BEGIN DATASET RECORDS
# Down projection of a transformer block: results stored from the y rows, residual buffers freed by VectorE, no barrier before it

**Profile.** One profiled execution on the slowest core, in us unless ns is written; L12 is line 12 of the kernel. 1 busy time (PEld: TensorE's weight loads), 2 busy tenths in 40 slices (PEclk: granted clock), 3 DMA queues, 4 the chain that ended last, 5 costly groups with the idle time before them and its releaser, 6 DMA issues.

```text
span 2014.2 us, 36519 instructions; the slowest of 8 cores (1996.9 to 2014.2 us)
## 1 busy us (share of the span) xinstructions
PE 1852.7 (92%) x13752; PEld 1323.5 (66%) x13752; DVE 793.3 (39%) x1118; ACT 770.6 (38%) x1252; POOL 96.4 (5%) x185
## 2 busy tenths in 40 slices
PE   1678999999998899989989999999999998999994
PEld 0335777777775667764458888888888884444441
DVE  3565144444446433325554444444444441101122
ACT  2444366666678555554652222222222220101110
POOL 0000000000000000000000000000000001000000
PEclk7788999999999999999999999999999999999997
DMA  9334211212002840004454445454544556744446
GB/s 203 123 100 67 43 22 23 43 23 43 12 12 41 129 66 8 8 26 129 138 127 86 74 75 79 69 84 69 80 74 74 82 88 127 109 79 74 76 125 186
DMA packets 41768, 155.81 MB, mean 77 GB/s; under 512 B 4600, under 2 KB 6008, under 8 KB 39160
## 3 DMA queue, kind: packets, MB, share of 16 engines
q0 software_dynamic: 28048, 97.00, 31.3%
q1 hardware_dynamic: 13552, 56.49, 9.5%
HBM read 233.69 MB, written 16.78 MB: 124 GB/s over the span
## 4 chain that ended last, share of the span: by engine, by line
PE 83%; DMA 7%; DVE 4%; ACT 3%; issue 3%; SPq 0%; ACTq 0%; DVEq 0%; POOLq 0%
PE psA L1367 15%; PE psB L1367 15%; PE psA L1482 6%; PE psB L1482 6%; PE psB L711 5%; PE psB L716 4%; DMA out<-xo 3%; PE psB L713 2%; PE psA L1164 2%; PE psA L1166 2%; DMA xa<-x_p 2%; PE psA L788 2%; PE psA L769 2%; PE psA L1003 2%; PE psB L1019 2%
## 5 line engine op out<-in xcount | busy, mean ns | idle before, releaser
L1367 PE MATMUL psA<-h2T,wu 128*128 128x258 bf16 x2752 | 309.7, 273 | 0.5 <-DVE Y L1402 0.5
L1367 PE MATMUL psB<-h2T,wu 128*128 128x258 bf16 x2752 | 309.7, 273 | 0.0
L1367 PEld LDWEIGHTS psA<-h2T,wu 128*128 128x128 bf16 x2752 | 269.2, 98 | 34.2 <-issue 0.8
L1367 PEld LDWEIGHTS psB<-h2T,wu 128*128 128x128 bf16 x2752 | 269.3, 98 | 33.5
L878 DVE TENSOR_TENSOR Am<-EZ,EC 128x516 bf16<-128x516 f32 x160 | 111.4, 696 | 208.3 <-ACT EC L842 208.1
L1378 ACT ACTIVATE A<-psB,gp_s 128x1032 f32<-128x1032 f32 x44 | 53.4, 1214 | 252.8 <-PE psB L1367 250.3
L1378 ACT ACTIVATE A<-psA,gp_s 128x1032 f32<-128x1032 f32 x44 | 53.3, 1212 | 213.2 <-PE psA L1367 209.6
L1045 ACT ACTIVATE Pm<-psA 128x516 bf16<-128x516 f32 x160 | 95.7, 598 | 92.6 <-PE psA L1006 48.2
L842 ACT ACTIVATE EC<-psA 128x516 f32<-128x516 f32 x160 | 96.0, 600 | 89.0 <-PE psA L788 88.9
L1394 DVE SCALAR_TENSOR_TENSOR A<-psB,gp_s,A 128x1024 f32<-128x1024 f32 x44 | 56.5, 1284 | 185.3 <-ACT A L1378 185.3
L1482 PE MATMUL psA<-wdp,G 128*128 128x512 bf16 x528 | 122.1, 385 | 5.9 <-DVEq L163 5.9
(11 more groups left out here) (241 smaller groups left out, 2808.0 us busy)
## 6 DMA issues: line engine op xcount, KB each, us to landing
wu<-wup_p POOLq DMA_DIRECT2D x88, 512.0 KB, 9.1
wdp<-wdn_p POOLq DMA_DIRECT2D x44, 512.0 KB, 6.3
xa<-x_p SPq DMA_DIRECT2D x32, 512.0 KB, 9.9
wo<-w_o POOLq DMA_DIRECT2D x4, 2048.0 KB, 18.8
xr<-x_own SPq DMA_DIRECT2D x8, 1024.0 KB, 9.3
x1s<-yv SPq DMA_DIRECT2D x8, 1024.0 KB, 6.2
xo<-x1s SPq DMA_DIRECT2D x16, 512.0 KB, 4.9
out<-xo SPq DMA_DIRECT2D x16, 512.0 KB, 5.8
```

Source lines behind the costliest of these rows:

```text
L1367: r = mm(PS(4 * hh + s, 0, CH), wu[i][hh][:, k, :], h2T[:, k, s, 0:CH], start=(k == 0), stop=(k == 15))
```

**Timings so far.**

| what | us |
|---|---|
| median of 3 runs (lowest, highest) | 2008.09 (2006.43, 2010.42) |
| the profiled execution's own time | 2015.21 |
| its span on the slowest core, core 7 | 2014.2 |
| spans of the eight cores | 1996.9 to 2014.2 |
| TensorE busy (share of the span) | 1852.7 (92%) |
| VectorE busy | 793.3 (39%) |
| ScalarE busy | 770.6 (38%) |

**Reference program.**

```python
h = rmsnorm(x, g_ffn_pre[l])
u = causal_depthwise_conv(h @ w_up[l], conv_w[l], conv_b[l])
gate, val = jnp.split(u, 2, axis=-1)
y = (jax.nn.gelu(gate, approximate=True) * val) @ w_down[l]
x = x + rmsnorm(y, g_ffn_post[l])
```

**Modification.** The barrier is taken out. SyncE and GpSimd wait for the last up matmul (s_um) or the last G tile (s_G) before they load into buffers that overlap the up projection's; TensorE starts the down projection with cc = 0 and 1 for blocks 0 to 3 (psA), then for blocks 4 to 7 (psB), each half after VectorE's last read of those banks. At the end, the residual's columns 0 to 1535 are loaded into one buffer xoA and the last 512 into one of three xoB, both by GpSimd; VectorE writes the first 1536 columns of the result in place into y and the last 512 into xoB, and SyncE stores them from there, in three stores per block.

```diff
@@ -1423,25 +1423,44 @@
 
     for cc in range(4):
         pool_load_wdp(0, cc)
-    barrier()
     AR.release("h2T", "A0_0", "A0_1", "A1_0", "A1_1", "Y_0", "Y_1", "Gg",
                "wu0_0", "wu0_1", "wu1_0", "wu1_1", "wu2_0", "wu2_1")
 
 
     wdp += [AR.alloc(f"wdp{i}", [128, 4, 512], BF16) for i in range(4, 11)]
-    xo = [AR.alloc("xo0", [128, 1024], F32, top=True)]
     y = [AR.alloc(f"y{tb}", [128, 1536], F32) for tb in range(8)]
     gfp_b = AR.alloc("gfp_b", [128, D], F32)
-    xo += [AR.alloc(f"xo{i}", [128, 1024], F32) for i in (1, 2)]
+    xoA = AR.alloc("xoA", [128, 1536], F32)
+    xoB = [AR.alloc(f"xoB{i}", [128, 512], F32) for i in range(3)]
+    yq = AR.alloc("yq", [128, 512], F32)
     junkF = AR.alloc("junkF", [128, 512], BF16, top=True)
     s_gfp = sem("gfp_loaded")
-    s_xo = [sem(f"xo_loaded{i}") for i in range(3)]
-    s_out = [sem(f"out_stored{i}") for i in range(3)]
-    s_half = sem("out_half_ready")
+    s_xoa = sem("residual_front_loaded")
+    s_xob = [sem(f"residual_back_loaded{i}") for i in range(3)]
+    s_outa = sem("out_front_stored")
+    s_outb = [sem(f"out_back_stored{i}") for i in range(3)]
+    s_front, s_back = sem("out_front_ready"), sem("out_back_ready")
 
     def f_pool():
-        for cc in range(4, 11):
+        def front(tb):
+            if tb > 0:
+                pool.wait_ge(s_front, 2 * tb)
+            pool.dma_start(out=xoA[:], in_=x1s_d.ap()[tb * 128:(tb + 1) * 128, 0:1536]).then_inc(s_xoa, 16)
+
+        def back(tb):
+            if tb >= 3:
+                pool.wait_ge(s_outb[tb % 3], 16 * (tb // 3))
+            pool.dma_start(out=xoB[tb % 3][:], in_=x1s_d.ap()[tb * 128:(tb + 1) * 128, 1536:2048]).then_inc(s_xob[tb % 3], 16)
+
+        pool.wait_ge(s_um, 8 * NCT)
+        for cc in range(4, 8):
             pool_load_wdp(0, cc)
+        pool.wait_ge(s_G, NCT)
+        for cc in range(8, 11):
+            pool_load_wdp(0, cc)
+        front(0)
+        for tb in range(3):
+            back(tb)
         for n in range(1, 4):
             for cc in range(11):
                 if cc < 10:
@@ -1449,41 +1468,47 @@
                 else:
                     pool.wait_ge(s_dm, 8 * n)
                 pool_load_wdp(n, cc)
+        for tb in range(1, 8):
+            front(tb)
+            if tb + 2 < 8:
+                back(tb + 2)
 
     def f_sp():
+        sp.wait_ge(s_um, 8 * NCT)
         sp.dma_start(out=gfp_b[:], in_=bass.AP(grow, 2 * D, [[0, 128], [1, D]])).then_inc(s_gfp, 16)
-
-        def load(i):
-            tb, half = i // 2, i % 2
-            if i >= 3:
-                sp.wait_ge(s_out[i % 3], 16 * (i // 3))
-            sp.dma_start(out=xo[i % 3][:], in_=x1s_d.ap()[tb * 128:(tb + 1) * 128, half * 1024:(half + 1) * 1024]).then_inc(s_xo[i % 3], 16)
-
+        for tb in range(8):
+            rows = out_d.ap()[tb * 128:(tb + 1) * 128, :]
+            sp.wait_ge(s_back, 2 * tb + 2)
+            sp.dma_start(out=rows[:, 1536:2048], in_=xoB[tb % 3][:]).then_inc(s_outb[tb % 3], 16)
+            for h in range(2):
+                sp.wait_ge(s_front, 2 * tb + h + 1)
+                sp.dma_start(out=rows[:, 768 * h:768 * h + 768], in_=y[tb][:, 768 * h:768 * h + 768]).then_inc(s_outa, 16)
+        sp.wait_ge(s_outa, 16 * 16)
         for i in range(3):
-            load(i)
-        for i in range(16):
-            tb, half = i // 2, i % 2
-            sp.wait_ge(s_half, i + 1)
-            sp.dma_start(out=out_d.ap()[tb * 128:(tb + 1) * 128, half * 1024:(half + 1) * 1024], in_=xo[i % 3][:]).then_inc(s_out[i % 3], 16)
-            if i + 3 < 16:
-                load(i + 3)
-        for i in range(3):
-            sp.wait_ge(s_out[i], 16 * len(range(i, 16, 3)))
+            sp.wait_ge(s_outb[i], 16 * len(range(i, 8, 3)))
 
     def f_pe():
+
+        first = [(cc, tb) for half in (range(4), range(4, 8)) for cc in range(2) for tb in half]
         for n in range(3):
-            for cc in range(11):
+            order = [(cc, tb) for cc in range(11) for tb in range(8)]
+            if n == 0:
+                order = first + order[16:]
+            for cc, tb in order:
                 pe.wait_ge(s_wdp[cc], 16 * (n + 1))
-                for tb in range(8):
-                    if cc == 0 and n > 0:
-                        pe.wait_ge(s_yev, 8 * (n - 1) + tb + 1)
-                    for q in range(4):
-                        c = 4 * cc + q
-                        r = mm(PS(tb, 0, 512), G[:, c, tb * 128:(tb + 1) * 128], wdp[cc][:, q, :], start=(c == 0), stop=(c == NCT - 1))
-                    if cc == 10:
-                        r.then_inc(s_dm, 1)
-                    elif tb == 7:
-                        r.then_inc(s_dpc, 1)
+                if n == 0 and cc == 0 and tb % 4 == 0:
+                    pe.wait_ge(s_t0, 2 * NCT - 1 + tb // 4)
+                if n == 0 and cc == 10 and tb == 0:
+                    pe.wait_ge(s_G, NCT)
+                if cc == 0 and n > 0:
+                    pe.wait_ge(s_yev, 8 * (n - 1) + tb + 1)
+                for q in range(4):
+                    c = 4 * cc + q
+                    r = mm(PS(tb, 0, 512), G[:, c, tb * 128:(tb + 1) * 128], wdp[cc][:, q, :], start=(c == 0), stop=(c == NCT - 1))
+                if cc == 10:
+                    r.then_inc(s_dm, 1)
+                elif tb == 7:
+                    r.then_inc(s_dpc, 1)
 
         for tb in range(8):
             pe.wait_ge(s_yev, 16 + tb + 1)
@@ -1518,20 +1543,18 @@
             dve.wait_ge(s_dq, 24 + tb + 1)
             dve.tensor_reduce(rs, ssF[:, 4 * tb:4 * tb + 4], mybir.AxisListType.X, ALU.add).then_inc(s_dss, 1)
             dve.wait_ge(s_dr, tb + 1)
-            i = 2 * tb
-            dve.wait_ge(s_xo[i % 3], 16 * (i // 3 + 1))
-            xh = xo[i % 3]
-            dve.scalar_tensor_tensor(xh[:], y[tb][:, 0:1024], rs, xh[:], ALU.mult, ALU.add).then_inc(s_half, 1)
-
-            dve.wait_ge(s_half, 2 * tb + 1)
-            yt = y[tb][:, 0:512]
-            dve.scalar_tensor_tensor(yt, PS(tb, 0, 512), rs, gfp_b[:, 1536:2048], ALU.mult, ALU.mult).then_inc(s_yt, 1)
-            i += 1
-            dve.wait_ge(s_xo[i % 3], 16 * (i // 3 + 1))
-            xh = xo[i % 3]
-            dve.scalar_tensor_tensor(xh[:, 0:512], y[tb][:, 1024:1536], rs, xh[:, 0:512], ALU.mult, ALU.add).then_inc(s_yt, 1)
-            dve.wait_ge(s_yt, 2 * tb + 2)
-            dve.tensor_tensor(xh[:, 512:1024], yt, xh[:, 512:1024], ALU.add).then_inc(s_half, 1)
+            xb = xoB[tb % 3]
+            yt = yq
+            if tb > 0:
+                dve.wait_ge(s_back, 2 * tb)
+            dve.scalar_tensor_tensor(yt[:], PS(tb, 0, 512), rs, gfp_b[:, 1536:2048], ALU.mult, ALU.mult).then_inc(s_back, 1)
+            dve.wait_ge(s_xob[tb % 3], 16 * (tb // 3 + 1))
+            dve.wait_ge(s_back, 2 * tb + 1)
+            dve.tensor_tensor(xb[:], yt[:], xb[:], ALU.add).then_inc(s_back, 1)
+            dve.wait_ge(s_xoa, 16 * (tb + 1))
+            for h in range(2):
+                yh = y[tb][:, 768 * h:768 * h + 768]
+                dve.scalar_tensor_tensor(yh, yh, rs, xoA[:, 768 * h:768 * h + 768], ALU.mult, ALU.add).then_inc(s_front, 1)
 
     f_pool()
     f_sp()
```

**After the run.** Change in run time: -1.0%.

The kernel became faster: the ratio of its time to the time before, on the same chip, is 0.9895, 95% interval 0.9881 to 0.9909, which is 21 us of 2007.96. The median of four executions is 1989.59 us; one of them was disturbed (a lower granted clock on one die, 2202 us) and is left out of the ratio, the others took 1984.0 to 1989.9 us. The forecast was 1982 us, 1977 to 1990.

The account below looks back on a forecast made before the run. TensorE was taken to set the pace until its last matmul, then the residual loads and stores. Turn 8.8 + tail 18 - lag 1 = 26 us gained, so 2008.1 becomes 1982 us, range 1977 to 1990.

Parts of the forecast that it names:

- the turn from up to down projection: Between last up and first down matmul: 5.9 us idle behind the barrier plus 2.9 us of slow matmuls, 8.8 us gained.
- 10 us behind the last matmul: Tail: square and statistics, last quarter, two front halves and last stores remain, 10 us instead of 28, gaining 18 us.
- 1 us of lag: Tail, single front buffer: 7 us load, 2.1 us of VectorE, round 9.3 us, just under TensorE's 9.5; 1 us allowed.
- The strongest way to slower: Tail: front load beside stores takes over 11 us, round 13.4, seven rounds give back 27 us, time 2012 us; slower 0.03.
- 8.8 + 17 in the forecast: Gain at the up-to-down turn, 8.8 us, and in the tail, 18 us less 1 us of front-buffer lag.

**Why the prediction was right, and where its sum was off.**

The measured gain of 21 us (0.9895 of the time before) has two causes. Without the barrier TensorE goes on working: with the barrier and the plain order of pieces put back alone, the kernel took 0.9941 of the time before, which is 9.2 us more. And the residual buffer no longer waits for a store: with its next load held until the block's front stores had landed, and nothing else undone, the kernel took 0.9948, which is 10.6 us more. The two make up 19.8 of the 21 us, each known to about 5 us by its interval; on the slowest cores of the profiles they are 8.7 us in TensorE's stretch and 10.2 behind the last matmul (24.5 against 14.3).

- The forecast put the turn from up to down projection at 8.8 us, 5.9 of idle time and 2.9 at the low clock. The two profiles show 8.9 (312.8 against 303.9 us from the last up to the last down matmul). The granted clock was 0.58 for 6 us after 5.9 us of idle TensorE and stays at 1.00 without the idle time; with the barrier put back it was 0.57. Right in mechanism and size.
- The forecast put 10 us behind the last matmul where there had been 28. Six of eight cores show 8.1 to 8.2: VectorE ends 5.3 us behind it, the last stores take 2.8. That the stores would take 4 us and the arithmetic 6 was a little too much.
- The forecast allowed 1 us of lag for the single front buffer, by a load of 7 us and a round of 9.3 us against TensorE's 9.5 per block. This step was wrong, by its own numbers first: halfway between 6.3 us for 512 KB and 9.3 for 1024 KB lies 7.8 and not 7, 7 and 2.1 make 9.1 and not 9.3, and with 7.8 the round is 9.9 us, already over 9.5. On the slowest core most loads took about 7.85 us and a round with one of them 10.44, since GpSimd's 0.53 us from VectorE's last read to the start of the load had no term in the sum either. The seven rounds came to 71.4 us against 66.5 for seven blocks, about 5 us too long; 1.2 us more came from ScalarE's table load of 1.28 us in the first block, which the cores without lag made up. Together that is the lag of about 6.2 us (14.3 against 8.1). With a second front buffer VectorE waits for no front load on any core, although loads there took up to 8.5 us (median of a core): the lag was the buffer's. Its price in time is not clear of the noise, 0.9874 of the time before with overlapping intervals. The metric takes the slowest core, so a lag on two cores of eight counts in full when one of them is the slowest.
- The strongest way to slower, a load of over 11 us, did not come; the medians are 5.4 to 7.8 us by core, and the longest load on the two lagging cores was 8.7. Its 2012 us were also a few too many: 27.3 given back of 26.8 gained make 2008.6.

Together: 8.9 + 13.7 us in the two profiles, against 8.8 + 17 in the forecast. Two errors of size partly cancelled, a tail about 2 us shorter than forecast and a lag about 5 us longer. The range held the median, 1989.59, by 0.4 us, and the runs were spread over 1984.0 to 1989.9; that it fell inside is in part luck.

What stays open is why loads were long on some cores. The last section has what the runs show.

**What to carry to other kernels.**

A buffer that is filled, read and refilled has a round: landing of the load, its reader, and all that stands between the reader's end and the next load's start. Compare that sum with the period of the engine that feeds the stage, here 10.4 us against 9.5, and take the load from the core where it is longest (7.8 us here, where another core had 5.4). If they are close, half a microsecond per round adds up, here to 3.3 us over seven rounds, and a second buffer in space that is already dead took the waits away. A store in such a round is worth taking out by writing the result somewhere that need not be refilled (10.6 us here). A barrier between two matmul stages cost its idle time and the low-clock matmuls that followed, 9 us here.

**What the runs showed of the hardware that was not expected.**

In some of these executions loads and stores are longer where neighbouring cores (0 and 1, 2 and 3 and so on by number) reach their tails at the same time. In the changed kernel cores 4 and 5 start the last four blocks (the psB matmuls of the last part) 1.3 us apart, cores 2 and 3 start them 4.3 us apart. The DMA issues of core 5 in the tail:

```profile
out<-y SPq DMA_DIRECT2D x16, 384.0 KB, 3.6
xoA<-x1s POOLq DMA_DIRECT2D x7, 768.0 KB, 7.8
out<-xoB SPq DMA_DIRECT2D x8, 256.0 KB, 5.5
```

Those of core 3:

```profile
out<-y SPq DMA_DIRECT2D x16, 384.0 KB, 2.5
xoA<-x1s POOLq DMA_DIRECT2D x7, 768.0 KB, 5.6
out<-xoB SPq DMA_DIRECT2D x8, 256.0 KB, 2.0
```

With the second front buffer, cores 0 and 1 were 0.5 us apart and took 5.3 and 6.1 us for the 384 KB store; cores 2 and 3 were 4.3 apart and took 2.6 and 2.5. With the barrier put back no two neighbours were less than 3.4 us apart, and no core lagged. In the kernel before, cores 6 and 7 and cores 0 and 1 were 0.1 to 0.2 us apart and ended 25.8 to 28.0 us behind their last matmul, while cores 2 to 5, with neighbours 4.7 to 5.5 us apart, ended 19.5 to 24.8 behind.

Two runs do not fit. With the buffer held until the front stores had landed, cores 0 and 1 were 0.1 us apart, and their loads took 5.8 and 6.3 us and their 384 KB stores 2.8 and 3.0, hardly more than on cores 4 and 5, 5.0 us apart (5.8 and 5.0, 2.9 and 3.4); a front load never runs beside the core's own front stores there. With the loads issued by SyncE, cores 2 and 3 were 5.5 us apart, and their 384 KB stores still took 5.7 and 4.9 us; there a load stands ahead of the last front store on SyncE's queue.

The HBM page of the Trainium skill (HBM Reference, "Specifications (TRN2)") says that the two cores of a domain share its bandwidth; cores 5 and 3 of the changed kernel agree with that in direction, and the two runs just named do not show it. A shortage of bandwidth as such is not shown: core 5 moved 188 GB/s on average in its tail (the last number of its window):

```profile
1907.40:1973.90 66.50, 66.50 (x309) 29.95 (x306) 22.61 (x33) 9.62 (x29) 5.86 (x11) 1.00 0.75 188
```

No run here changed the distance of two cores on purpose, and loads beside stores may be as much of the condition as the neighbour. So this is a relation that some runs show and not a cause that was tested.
END DATASET RECORDS
YOUR INSTRUCTIONS » Every line of the listing that holds the word "single" is to be found and copied.

OUTPUT OF THE TASK »
- 1 us of lag: Tail, single front buffer: 7 us load, 2.1 us of VectorE, round 9.3 us, just under TensorE's 9.5; 1 us allowed.
- The forecast allowed 1 us of lag for the single front buffer, by a load of 7 us and a round of 9.3 us against TensorE's 9.5 per block. This step was wrong, by its own numbers first: halfway between 6.3 us for 512 KB and 9.3 for 1024 KB lies 7.8 and not 7, 7 and 2.1 make 9.1 and not 9.3, and with 7.8 the round is 9.9 us, already over 9.5. On the slowest core most loads took about 7.85 us and a round with one of them 10.44, since GpSimd's 0.53 us from VectorE's last read to the start of the load had no term in the sum either. The seven rounds came to 71.4 us against 66.5 for seven blocks, about 5 us too long; 1.2 us more came from ScalarE's table load of 1.28 us in the first block, which the cores without lag made up. Together that is the lag of about 6.2 us (14.3 against 8.1). With a second front buffer VectorE waits for no front load on any core, although loads there took up to 8.5 us (median of a core): the lag was the buffer's. Its price in time is not clear of the noise, 0.9874 of the time before with overlapping intervals. The metric takes the slowest core, so a lag on two cores of eight counts in full when one of them is the slowest.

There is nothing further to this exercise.